● **Assignment**: Print, exactly as written, the line containing "The version passed" and every line after it, ending with the final line of the data below.

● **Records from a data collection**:
********

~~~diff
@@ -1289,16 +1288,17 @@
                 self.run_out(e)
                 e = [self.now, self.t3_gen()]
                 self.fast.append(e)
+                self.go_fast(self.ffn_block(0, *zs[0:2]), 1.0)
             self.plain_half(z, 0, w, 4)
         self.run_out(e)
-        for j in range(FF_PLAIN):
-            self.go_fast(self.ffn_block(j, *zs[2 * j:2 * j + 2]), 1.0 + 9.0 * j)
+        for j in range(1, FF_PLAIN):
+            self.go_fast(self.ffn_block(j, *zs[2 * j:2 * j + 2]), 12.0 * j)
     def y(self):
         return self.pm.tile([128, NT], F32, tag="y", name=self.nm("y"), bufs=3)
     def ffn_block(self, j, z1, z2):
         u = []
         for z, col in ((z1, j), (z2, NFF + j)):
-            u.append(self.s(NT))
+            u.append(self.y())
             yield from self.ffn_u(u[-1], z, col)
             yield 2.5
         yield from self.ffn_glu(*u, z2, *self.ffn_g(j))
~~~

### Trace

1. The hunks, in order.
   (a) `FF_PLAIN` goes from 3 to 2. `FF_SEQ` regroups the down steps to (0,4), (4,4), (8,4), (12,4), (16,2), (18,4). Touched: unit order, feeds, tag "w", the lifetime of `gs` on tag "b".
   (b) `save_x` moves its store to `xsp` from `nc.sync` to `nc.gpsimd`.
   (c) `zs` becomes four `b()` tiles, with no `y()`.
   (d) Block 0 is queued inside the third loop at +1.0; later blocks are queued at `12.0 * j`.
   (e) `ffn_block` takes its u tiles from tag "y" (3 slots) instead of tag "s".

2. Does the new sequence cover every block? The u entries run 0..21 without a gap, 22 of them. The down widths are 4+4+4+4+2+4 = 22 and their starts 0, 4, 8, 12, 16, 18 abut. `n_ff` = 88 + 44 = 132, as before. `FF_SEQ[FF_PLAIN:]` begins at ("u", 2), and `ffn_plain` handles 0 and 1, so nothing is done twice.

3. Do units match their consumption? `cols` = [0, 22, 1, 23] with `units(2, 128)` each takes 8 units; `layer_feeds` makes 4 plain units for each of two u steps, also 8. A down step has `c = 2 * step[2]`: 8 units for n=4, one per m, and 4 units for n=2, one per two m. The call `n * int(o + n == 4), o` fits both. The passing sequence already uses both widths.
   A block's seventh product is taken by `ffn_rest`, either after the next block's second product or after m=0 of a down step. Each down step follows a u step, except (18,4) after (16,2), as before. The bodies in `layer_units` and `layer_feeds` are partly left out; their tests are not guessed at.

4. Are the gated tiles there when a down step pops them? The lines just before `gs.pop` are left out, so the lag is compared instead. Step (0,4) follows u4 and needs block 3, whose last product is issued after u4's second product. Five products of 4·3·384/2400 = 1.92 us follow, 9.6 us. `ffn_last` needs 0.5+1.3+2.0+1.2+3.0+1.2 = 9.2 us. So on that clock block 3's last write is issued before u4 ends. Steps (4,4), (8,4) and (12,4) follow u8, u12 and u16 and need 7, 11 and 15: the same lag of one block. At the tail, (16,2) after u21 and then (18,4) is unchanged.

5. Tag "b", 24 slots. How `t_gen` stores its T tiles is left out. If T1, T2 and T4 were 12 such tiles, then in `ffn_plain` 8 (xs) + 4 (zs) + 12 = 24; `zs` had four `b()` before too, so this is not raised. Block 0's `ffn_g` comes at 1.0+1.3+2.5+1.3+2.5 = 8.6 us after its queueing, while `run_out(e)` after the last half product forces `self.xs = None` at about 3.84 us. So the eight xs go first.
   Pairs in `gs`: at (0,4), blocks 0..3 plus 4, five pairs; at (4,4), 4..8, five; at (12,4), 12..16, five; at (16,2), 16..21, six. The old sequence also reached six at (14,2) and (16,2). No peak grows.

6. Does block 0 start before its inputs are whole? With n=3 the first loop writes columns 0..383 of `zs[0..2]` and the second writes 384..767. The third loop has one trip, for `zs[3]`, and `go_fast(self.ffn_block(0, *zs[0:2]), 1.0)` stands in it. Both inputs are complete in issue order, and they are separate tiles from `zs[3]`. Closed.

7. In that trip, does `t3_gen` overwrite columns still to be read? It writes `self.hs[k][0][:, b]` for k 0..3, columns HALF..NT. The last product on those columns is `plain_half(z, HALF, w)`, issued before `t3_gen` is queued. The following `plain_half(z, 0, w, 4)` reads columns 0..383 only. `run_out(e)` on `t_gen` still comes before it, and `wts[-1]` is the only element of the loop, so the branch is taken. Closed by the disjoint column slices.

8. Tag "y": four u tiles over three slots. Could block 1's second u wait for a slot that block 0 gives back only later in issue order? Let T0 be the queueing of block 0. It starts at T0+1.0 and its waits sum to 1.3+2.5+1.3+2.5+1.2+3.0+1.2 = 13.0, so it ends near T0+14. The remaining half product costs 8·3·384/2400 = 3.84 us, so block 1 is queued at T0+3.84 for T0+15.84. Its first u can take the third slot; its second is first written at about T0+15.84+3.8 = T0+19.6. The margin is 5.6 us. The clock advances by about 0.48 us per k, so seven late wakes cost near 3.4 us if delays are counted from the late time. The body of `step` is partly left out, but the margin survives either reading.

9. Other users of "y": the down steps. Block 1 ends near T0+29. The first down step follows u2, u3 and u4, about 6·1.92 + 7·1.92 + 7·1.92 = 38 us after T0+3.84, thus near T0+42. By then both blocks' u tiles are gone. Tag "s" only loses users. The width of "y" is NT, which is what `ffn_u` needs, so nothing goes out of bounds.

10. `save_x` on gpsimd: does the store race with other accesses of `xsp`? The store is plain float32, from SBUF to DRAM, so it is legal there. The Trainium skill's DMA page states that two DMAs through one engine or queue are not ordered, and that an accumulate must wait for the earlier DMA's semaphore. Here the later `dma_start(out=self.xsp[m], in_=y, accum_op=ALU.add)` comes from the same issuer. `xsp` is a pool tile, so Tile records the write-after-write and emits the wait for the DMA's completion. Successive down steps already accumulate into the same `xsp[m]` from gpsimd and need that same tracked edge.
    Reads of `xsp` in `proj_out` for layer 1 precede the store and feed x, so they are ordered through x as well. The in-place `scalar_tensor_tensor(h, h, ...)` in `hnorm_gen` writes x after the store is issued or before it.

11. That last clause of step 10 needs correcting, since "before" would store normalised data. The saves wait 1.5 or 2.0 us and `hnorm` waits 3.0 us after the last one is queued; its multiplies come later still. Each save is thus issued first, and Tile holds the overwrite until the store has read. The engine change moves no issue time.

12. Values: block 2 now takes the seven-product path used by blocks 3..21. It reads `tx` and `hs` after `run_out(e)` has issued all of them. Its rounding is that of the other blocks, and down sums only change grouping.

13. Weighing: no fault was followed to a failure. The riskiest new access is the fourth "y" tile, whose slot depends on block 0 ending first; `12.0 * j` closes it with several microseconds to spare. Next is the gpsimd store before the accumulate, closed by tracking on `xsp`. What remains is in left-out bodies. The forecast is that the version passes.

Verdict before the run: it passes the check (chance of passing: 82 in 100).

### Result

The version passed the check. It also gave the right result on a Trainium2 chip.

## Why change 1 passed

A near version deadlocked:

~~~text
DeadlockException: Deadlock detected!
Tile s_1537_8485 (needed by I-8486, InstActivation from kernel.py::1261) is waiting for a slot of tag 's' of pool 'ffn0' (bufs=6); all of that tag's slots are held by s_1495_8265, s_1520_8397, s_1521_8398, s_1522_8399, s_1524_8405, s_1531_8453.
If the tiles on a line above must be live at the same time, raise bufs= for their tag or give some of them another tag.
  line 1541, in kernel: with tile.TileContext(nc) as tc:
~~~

********

● **Solution to this task**:
The version passed the check. It also gave the right result on a Trainium2 chip.

## Why change 1 passed

A near version deadlocked:

~~~text
DeadlockException: Deadlock detected!
Tile s_1537_8485 (needed by I-8486, InstActivation from kernel.py::1261) is waiting for a slot of tag 's' of pool 'ffn0' (bufs=6); all of that tag's slots are held by s_1495_8265, s_1520_8397, s_1521_8398, s_1522_8399, s_1524_8405, s_1531_8453.
If the tiles on a line above must be live at the same time, raise bufs= for their tag or give some of them another tag.
  line 1541, in kernel: with tile.TileContext(nc) as tc:
~~~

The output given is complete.